* PROBLEM DESCRIPTION
Scan the entries below. List each line with "about".

* DATA
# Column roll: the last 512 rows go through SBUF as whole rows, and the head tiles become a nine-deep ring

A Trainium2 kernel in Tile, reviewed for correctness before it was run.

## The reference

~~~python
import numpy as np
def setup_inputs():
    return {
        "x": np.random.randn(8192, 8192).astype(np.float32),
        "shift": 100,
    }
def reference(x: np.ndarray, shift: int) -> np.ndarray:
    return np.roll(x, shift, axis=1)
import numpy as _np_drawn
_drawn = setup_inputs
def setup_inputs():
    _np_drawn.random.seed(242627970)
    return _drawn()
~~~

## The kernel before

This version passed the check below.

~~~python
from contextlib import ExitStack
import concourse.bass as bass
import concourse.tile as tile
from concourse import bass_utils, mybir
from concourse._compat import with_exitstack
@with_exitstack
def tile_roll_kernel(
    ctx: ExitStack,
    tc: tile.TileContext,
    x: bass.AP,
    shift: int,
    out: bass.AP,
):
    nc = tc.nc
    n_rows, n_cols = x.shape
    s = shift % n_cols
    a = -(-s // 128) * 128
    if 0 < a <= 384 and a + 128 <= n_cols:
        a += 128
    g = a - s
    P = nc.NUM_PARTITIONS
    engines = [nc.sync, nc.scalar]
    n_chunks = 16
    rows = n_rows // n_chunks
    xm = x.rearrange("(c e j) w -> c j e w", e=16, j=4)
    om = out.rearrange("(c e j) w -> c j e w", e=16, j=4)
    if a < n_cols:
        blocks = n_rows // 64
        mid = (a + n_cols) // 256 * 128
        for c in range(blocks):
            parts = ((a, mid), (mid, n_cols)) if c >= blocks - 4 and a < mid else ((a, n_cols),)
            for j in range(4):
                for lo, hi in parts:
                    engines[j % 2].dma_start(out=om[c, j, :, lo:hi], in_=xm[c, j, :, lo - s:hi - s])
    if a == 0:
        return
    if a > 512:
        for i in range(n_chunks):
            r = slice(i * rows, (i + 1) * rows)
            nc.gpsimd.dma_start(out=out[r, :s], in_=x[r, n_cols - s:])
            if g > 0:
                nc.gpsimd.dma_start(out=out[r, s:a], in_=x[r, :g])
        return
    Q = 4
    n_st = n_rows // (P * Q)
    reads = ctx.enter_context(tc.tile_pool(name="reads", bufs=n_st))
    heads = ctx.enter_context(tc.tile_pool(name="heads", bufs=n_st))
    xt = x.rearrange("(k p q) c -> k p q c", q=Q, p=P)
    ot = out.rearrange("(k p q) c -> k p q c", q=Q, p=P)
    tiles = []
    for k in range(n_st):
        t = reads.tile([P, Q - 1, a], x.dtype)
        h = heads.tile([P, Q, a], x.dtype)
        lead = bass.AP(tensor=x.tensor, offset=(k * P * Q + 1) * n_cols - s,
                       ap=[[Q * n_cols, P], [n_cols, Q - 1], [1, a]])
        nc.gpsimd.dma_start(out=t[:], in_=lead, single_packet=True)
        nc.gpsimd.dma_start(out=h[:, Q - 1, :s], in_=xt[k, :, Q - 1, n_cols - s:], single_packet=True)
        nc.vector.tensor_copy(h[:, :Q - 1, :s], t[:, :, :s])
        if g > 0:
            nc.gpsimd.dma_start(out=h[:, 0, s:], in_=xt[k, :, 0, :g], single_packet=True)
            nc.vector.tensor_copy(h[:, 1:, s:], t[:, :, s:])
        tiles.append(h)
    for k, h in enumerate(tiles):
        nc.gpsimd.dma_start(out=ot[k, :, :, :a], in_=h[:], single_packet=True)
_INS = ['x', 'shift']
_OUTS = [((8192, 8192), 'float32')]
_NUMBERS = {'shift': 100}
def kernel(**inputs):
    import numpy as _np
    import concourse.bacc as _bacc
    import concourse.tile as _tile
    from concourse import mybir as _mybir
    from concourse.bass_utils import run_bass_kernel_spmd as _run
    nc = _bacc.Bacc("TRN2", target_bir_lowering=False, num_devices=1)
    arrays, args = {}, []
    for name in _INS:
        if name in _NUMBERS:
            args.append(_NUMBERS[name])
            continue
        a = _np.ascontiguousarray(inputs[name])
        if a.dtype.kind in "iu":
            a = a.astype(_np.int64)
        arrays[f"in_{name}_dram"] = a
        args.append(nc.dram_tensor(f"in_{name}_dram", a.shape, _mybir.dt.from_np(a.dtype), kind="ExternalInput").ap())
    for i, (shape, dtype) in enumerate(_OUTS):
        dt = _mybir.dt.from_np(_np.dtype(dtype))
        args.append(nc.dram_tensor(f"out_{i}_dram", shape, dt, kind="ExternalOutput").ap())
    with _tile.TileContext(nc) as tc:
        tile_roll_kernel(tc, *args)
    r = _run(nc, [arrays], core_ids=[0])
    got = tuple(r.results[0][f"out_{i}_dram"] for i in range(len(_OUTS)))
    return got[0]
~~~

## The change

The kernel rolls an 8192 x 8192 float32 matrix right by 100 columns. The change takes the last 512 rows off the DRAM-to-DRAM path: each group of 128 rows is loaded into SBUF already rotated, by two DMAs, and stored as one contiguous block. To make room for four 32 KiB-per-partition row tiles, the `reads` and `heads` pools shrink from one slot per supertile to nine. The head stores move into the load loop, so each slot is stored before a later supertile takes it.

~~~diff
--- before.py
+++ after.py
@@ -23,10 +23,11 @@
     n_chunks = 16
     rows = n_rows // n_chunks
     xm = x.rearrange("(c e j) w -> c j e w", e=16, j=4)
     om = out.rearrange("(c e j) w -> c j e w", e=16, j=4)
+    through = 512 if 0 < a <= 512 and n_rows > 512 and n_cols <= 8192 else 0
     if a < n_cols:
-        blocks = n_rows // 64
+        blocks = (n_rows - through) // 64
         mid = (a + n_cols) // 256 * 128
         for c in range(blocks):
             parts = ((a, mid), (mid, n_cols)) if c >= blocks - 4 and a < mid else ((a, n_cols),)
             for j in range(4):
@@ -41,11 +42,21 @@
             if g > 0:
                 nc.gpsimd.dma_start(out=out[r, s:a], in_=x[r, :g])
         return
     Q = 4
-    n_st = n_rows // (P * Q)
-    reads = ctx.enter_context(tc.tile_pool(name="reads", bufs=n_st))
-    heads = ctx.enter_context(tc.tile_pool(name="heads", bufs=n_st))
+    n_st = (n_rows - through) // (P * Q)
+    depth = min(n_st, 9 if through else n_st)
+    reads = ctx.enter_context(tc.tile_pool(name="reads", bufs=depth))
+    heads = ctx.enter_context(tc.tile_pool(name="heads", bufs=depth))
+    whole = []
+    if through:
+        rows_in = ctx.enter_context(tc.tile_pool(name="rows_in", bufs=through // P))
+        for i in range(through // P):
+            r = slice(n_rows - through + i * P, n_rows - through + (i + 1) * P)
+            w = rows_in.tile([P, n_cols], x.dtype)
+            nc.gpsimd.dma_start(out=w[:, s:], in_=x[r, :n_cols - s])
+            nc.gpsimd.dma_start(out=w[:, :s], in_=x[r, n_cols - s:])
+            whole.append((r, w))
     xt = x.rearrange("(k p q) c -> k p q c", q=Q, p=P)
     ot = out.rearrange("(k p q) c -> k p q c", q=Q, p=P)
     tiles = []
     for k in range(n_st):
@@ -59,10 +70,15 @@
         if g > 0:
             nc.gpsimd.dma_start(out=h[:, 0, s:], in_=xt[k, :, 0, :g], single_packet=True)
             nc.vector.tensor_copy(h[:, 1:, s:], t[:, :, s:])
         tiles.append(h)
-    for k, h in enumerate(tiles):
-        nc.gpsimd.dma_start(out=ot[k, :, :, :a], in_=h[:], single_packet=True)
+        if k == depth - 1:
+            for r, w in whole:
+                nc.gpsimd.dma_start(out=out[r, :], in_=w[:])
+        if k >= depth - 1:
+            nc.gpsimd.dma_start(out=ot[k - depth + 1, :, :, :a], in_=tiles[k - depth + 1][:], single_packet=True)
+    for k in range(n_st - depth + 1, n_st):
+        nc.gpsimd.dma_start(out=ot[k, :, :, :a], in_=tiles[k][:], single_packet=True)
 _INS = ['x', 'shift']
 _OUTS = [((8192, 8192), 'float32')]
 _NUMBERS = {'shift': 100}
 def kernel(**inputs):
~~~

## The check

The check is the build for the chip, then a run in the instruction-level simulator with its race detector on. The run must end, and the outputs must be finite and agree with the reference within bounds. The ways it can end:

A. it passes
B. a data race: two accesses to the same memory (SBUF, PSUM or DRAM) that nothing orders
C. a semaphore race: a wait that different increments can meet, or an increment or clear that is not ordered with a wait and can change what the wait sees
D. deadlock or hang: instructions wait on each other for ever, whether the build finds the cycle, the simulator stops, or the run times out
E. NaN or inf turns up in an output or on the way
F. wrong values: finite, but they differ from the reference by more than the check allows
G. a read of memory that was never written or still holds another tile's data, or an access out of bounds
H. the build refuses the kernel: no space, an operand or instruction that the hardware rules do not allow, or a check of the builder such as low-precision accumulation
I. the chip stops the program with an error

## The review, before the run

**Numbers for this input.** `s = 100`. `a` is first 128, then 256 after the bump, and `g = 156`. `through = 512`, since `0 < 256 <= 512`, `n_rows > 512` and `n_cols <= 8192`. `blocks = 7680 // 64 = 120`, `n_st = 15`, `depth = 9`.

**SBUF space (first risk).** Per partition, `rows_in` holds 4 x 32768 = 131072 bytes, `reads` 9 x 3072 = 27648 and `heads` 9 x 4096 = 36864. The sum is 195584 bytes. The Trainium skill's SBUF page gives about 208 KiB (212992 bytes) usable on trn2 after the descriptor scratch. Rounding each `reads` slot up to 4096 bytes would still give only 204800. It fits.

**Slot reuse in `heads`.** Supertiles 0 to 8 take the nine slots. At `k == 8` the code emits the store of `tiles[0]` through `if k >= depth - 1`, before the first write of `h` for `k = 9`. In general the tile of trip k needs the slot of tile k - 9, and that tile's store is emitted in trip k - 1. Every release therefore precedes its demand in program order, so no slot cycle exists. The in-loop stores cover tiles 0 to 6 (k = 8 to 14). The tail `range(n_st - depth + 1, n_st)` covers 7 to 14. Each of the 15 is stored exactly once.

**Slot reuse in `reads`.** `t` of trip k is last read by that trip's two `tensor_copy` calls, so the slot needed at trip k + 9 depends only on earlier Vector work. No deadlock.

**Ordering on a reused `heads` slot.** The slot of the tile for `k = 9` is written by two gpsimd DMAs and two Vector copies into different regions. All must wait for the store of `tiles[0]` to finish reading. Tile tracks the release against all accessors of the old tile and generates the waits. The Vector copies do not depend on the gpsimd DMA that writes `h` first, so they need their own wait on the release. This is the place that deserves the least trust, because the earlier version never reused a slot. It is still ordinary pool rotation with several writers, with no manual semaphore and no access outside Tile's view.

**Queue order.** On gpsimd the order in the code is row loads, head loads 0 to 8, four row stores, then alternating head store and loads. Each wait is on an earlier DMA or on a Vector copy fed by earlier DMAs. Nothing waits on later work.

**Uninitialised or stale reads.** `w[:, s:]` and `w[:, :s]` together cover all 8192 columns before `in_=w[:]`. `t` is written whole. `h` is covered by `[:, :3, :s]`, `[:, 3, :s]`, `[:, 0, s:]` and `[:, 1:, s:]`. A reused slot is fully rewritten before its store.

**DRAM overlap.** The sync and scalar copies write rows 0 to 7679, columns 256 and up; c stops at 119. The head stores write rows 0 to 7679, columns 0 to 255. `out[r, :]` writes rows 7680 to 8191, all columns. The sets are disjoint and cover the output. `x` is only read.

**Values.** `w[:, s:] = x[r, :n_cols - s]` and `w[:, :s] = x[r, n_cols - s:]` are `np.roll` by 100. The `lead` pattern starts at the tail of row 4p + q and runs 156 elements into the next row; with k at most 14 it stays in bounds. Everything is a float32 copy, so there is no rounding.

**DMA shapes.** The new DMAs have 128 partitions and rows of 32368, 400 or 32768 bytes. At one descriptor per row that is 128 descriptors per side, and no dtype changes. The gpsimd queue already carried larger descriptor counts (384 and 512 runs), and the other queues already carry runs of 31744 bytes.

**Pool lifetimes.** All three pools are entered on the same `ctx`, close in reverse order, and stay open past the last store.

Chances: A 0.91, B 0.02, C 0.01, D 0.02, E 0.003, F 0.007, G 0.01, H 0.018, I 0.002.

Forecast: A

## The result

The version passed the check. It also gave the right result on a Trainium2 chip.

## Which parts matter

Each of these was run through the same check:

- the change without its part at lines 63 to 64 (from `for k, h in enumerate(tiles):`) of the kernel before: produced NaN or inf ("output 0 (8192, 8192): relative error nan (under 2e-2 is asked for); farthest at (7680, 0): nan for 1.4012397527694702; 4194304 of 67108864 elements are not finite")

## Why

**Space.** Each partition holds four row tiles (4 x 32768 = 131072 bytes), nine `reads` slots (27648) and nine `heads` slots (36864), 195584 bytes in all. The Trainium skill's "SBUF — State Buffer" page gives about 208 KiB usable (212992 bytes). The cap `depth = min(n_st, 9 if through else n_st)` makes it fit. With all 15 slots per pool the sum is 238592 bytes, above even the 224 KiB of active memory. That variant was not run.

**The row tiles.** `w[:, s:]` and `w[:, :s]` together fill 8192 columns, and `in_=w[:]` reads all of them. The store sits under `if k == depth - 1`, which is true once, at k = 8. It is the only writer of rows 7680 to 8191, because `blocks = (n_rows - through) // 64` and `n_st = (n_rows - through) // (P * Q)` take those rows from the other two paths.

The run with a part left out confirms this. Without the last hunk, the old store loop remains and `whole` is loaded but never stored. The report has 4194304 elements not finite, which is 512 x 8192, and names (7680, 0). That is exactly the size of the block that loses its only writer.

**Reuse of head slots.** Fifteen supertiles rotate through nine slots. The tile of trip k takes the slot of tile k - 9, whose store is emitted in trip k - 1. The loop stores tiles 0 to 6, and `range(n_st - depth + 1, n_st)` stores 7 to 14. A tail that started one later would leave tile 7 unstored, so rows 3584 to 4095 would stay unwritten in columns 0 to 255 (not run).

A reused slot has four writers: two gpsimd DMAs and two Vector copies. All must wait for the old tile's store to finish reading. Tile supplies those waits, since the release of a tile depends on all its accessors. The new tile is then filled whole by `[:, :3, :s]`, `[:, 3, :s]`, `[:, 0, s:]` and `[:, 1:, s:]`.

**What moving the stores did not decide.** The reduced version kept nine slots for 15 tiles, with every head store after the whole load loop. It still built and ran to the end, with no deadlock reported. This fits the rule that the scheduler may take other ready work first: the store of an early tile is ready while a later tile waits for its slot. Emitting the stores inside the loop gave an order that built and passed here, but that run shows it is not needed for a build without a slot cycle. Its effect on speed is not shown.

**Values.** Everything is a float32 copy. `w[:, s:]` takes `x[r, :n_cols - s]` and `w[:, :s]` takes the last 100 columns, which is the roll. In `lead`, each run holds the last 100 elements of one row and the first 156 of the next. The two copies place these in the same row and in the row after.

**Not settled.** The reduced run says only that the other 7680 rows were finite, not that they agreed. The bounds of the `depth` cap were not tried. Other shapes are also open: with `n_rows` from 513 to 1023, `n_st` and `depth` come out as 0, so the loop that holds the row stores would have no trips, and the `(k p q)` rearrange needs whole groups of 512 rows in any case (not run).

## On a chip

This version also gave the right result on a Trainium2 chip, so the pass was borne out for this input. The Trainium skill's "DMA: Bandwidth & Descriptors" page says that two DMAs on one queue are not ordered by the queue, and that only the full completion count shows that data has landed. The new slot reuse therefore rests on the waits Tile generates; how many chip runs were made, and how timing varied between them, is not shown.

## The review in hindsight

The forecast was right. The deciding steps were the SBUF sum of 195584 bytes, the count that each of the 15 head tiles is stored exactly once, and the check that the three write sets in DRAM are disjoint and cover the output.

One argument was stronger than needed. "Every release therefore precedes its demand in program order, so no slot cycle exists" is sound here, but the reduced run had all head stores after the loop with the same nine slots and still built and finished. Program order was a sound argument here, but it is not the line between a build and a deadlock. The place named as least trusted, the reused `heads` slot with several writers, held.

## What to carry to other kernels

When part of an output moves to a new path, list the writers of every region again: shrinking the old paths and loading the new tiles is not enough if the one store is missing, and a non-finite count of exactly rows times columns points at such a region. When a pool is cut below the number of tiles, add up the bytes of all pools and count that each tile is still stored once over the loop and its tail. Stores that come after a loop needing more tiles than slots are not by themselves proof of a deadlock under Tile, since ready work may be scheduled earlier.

* EXERCISE RESULT
**SBUF space (first risk).** Per partition, `rows_in` holds 4 x 32768 = 131072 bytes, `reads` 9 x 3072 = 27648 and `heads` 9 x 4096 = 36864. The sum is 195584 bytes. The Trainium skill's SBUF page gives about 208 KiB (212992 bytes) usable on trn2 after the descriptor scratch. Rounding each `reads` slot up to 4096 bytes would still give only 204800. It fits.
**Space.** Each partition holds four row tiles (4 x 32768 = 131072 bytes), nine `reads` slots (27648) and nine `heads` slots (36864), 195584 bytes in all. The Trainium skill's "SBUF — State Buffer" page gives about 208 KiB usable (212992 bytes). The cap `depth = min(n_st, 9 if through else n_st)` makes it fit. With all 15 slots per pool the sum is 238592 bytes, above even the 224 KiB of active memory. That variant was not run.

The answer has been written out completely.